*Material provided*:
______

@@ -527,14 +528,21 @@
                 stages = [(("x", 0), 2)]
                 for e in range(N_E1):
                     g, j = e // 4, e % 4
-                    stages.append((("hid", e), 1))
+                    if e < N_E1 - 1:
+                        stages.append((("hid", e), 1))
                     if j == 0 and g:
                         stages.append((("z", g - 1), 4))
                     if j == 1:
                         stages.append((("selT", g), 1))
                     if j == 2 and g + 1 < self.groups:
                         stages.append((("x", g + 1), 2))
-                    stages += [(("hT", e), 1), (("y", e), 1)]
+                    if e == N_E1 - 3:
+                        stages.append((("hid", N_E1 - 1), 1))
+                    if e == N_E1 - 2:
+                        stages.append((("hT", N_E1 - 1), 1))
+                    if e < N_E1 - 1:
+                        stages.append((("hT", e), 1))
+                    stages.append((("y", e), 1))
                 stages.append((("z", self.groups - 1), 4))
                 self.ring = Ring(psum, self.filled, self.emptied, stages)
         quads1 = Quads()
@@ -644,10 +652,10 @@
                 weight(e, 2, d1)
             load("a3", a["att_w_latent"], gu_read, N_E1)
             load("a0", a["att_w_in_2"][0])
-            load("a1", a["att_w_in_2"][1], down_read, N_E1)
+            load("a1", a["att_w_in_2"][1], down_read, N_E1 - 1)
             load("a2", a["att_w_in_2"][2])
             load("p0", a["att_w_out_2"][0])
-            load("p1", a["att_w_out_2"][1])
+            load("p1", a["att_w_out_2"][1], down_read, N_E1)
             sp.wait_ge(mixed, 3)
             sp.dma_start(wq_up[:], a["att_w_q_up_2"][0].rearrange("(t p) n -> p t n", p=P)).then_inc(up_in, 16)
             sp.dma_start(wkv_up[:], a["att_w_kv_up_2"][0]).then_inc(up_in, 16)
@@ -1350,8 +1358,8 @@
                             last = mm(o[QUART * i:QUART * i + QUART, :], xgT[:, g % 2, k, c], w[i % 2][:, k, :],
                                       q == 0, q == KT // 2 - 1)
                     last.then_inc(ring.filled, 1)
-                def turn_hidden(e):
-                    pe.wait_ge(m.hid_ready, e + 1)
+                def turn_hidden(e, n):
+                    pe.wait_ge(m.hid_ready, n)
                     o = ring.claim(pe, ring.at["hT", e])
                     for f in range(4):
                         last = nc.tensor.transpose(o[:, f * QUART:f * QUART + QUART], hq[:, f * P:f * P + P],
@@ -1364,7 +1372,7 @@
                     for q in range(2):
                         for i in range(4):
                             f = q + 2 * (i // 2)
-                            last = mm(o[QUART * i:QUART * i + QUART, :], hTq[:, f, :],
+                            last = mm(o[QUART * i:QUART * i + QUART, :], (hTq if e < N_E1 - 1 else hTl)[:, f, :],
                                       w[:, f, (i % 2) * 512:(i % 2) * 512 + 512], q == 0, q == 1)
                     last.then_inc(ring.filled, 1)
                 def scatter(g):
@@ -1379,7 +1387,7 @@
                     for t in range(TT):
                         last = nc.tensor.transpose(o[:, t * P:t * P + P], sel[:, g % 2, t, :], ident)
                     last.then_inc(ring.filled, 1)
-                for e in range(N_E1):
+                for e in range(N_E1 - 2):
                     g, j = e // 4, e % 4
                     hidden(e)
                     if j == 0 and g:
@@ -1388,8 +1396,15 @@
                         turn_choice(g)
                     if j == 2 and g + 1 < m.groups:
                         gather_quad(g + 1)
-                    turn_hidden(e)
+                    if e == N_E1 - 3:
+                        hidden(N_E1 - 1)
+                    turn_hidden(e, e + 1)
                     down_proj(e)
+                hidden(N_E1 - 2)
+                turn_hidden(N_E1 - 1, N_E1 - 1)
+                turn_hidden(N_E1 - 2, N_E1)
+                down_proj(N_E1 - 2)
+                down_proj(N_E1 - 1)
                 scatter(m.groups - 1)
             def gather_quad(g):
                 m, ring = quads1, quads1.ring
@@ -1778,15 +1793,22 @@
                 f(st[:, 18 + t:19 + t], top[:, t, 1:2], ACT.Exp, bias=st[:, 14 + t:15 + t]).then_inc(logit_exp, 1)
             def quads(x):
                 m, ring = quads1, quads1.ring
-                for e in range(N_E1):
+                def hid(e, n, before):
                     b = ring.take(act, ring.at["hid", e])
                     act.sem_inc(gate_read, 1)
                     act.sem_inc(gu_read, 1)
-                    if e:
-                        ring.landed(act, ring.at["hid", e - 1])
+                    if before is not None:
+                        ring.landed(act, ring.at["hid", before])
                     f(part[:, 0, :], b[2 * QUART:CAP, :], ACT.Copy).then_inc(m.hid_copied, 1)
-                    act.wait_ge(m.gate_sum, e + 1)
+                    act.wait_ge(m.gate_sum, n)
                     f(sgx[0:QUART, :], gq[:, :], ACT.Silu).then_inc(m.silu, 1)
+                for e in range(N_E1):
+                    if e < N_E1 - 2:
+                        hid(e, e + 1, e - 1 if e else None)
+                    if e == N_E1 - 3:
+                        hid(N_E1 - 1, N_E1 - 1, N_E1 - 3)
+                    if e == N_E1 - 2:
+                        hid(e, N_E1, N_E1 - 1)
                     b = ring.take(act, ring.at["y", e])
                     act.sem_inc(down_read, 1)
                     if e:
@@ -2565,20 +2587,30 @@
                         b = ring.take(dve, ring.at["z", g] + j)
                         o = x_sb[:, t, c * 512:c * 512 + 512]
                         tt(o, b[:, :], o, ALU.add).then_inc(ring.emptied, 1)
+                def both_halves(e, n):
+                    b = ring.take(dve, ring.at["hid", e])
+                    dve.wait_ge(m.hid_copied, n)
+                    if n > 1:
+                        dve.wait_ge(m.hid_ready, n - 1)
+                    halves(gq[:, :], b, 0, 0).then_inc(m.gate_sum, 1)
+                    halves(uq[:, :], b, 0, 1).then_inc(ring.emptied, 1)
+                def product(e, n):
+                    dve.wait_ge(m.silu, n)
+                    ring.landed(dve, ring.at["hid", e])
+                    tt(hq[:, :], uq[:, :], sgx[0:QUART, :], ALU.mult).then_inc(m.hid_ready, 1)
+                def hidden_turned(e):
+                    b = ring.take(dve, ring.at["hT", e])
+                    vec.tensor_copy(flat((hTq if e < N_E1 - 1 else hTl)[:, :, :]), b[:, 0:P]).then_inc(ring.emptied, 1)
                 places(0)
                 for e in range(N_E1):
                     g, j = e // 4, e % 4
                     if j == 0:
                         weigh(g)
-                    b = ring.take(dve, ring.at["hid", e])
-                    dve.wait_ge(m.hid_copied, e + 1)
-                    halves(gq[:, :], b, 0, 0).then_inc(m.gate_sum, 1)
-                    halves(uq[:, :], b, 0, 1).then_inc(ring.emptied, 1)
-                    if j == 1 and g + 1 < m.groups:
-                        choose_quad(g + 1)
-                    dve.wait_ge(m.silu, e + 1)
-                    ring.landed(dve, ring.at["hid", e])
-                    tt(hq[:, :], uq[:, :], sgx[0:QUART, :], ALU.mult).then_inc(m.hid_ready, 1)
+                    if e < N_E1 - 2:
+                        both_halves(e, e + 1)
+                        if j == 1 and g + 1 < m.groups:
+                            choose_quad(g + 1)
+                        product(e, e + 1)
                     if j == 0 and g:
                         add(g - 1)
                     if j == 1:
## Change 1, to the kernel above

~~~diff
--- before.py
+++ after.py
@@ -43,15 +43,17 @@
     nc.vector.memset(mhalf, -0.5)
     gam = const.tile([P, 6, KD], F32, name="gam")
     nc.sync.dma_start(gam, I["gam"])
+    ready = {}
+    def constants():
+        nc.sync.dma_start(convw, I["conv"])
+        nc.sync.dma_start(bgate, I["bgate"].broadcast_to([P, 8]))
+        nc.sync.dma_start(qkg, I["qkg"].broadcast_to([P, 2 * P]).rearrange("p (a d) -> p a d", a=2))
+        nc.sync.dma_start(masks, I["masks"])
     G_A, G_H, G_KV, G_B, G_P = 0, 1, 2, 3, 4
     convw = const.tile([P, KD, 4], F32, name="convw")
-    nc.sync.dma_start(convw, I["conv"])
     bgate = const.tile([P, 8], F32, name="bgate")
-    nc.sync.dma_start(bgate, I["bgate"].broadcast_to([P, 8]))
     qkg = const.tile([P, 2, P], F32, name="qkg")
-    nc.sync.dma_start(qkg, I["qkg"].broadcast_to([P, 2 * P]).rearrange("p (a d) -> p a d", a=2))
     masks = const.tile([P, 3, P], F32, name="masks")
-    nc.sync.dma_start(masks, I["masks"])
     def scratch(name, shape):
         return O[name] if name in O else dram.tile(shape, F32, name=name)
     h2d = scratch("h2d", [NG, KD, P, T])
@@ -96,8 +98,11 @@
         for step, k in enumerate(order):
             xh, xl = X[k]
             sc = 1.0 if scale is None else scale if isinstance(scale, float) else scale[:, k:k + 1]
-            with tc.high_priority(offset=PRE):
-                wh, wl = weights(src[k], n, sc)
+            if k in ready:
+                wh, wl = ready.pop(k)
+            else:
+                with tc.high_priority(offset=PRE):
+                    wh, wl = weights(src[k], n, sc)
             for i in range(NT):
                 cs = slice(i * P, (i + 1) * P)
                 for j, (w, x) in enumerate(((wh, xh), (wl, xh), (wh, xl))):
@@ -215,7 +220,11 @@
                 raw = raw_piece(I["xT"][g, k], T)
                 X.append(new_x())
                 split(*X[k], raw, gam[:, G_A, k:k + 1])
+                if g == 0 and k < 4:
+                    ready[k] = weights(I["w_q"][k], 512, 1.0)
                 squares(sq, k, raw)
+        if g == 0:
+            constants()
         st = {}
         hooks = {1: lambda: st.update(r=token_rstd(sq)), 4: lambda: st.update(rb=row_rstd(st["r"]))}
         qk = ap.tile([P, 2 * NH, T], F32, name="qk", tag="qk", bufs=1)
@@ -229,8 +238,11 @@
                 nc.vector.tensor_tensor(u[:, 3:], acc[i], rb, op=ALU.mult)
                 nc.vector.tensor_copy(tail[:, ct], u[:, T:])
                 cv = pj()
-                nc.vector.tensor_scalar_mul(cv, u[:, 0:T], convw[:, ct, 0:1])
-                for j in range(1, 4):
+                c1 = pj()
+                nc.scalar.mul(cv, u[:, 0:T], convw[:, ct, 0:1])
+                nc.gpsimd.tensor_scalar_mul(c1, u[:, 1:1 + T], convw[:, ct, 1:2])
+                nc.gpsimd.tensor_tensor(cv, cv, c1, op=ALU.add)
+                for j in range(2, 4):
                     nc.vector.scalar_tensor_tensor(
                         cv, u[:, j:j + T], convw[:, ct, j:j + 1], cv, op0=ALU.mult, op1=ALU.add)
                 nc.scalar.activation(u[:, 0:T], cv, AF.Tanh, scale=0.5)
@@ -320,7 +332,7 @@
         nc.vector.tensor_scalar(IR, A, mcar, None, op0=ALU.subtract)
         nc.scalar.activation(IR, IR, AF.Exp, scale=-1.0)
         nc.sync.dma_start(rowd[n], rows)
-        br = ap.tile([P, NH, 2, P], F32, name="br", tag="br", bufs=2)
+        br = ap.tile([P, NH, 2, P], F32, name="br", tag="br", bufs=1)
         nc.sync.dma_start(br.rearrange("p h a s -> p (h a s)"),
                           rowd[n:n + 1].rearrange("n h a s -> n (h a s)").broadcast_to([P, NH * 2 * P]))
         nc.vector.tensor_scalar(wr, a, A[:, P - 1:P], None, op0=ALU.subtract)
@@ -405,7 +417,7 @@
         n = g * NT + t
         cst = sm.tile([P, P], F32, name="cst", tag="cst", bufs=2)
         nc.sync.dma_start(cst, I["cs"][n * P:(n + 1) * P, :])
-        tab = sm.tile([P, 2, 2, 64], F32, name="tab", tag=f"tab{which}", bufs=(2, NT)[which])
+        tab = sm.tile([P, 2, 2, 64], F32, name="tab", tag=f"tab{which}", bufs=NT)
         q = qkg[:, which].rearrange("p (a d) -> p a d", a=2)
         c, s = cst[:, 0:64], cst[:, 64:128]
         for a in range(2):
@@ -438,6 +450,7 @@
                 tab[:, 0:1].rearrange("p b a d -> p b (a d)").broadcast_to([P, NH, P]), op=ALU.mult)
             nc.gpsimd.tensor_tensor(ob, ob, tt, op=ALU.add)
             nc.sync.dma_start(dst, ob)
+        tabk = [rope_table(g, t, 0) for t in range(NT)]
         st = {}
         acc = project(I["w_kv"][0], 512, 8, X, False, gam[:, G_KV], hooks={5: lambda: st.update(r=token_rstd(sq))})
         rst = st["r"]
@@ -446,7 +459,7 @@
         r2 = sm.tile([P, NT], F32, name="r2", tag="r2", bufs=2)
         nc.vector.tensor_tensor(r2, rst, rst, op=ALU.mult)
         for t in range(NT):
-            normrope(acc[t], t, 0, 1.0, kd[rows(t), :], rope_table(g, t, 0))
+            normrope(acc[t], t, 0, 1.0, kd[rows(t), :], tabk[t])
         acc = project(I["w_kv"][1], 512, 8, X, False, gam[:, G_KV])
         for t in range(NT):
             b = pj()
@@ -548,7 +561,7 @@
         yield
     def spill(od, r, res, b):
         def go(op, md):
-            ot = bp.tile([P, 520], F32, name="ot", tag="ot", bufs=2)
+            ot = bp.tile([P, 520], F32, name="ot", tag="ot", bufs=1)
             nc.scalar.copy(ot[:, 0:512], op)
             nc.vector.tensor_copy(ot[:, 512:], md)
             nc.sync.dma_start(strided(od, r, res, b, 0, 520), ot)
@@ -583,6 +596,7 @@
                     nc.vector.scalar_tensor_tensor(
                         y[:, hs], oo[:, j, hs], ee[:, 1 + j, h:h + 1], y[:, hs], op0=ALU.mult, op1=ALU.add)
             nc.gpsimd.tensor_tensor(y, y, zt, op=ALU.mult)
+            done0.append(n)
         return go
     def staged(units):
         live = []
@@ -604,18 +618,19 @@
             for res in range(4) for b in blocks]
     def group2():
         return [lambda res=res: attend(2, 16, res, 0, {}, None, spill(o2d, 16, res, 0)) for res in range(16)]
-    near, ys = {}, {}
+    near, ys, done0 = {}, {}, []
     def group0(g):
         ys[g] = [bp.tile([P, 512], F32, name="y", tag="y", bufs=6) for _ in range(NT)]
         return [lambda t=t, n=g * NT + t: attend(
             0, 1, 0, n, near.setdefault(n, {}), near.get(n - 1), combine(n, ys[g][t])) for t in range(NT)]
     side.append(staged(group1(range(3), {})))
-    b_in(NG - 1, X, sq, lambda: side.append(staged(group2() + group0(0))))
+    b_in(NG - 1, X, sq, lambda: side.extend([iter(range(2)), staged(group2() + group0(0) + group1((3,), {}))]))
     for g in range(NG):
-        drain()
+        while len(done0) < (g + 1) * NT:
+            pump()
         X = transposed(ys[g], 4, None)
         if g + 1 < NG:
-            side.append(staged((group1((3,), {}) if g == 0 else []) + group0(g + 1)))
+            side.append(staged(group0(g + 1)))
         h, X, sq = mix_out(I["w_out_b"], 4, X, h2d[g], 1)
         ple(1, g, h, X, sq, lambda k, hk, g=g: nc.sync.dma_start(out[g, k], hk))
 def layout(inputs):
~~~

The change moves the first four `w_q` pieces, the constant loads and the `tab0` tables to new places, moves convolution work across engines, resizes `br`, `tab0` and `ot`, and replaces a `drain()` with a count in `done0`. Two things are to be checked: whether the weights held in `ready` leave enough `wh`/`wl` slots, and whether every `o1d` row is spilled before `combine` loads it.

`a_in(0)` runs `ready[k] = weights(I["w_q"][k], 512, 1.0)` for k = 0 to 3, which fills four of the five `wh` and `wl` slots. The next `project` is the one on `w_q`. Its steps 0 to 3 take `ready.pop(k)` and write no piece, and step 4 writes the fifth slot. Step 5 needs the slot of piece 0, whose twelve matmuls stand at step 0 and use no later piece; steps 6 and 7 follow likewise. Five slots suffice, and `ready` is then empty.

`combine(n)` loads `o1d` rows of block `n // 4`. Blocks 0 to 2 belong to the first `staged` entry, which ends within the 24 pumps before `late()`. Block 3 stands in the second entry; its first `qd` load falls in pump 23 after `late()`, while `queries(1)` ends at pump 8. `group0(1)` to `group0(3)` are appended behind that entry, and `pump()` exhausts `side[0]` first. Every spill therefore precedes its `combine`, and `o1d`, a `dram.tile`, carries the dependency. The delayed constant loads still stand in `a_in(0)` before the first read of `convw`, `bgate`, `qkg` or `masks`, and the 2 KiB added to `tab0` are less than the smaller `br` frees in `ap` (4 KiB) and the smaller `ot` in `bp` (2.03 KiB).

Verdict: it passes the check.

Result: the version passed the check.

______

*Problem to work on*: In the records above, how many lines hold the string "normrope"? Respond with that number only.

*Written response*: 2